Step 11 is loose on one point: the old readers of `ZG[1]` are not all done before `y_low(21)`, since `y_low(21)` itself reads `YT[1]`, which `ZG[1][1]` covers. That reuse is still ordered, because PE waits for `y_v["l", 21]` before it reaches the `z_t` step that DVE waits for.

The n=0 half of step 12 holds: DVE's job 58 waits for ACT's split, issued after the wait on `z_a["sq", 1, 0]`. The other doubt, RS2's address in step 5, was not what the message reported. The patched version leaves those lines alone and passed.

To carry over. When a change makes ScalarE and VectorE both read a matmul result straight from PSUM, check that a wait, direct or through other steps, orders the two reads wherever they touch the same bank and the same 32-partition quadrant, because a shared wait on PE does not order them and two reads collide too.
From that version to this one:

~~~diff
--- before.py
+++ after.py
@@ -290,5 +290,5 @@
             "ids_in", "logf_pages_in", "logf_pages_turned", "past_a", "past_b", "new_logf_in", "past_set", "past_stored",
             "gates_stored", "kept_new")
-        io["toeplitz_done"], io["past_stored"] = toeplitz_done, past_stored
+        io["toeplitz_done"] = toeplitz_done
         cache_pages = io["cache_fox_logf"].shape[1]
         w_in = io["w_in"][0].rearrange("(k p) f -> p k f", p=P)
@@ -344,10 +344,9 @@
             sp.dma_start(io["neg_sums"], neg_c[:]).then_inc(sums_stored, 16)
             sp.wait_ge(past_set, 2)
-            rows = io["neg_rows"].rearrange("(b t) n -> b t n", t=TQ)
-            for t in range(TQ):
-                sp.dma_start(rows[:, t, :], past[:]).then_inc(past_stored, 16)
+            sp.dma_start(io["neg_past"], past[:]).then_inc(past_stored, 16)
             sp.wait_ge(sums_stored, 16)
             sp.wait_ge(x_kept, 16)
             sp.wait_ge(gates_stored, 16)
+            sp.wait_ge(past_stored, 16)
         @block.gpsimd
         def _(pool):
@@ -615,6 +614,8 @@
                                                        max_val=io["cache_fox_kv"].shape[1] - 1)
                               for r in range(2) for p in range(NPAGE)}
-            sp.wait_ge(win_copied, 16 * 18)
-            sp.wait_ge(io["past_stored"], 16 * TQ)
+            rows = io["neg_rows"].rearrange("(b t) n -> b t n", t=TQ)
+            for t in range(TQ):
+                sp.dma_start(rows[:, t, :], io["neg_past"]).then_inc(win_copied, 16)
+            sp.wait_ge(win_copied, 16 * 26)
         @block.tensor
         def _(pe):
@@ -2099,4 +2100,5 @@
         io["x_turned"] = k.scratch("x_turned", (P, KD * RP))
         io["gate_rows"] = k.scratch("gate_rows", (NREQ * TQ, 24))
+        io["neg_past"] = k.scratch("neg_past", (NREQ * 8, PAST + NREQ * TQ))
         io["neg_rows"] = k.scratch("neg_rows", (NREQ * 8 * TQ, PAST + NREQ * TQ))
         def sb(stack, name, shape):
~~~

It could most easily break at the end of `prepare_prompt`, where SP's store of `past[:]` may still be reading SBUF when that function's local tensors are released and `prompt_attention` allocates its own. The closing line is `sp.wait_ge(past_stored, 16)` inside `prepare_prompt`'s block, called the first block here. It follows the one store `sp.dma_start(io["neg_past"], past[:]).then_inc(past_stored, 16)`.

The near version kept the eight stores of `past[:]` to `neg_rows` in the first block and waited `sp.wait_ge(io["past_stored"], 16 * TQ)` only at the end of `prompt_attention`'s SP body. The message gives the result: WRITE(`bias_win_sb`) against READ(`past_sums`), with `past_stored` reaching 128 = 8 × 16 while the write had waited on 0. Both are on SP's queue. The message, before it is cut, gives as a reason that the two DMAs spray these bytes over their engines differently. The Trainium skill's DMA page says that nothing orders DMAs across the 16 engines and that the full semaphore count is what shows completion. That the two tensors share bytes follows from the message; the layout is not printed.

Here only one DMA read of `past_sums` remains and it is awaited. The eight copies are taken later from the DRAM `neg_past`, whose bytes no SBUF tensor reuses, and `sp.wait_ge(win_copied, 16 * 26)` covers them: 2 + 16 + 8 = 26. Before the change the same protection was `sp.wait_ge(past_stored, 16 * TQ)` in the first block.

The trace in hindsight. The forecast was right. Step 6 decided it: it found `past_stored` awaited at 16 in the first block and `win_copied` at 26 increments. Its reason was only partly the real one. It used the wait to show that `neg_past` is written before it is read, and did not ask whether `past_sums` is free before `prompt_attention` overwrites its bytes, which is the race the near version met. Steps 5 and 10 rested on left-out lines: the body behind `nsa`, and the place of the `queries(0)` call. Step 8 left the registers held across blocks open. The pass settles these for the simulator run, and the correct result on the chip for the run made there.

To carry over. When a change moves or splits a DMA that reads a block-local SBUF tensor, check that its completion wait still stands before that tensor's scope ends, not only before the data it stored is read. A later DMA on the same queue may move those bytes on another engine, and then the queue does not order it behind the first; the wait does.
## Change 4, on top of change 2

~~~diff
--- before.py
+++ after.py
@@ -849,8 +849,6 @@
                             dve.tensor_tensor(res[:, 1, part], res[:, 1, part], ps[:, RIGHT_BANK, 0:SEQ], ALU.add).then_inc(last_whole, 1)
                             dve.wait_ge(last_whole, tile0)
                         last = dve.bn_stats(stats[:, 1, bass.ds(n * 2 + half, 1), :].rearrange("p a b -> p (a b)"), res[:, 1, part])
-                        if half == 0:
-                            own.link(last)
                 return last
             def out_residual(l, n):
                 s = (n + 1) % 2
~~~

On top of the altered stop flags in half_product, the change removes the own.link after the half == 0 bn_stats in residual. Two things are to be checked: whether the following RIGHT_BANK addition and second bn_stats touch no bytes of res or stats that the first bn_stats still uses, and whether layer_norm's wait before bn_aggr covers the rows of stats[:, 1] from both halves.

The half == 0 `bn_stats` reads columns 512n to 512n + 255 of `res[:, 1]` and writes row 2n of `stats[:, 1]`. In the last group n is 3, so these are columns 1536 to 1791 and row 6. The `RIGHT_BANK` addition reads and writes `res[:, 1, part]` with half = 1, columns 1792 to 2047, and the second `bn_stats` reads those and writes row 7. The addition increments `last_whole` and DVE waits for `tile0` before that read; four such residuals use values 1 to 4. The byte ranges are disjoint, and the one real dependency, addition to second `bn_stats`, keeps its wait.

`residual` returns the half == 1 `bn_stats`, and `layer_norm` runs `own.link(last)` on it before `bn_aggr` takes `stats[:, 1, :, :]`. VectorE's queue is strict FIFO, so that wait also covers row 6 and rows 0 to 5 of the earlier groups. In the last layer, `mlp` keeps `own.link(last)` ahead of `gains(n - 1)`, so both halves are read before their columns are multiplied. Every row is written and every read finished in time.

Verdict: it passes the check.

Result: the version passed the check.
═══
* [Instructions for the task]: Write out every line of the listing that holds the word "shape".

* [Solved exercise]:
         cache_pages = io["cache_fox_logf"].shape[1]
                                                        max_val=io["cache_fox_kv"].shape[1] - 1)
         def sb(stack, name, shape):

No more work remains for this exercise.